* [WHAT IS EXPECTED]
Begin at the line containing "SWA_KV_HEADS = 2" in the entries below and end at the line containing "pool_scale: float32 [2, 512]"; transcribe that range exactly and nothing outside it.

* [EXCERPTED DATA]
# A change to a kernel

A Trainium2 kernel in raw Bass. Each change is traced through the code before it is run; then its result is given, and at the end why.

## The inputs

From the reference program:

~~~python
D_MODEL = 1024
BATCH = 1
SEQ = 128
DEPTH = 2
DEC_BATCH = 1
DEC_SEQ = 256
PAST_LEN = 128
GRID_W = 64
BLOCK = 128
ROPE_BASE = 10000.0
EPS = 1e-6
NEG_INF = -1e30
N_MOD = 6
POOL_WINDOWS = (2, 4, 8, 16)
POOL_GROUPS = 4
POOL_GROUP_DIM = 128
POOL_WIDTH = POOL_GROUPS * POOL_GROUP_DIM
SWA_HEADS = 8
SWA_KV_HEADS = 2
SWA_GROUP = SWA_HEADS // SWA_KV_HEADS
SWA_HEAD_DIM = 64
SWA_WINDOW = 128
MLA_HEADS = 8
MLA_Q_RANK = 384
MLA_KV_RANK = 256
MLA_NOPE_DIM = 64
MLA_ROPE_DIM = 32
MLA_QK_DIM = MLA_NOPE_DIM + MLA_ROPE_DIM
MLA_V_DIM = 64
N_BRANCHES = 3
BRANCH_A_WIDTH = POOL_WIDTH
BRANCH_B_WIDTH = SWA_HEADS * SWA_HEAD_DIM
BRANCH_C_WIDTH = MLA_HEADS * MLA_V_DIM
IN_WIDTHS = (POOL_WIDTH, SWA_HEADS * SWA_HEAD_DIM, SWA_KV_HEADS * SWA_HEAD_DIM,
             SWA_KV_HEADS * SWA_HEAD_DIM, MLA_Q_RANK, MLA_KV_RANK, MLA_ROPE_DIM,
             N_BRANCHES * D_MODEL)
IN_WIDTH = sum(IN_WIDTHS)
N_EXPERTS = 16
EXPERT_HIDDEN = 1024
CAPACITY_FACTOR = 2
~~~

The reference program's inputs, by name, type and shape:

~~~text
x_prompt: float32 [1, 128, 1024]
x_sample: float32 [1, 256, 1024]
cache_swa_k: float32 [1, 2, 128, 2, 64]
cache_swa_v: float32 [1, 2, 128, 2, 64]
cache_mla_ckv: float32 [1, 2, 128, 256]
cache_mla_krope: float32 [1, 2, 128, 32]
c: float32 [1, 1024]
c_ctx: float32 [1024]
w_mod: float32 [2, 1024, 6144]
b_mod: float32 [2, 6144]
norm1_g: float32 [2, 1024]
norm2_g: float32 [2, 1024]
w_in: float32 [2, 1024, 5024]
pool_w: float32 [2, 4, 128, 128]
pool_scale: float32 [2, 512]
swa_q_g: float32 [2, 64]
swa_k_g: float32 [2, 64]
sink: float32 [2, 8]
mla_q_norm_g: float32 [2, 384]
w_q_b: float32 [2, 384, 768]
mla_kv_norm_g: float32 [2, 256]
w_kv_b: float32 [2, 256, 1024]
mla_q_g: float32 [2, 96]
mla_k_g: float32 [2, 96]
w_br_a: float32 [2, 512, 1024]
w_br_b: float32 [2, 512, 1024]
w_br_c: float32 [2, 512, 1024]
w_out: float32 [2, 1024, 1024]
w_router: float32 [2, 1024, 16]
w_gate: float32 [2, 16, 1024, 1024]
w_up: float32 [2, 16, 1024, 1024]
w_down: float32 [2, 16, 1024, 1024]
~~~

* [THE ANSWER]
SWA_KV_HEADS = 2
SWA_GROUP = SWA_HEADS // SWA_KV_HEADS
SWA_HEAD_DIM = 64
SWA_WINDOW = 128
MLA_HEADS = 8
MLA_Q_RANK = 384
MLA_KV_RANK = 256
MLA_NOPE_DIM = 64
MLA_ROPE_DIM = 32
MLA_QK_DIM = MLA_NOPE_DIM + MLA_ROPE_DIM
MLA_V_DIM = 64
N_BRANCHES = 3
BRANCH_A_WIDTH = POOL_WIDTH
BRANCH_B_WIDTH = SWA_HEADS * SWA_HEAD_DIM
BRANCH_C_WIDTH = MLA_HEADS * MLA_V_DIM
IN_WIDTHS = (POOL_WIDTH, SWA_HEADS * SWA_HEAD_DIM, SWA_KV_HEADS * SWA_HEAD_DIM,
             SWA_KV_HEADS * SWA_HEAD_DIM, MLA_Q_RANK, MLA_KV_RANK, MLA_ROPE_DIM,
             N_BRANCHES * D_MODEL)
IN_WIDTH = sum(IN_WIDTHS)
N_EXPERTS = 16
EXPERT_HIDDEN = 1024
CAPACITY_FACTOR = 2
~~~

The reference program's inputs, by name, type and shape:

~~~text
x_prompt: float32 [1, 128, 1024]
x_sample: float32 [1, 256, 1024]
cache_swa_k: float32 [1, 2, 128, 2, 64]
cache_swa_v: float32 [1, 2, 128, 2, 64]
cache_mla_ckv: float32 [1, 2, 128, 256]
cache_mla_krope: float32 [1, 2, 128, 32]
c: float32 [1, 1024]
c_ctx: float32 [1024]
w_mod: float32 [2, 1024, 6144]
b_mod: float32 [2, 6144]
norm1_g: float32 [2, 1024]
norm2_g: float32 [2, 1024]
w_in: float32 [2, 1024, 5024]
pool_w: float32 [2, 4, 128, 128]
pool_scale: float32 [2, 512]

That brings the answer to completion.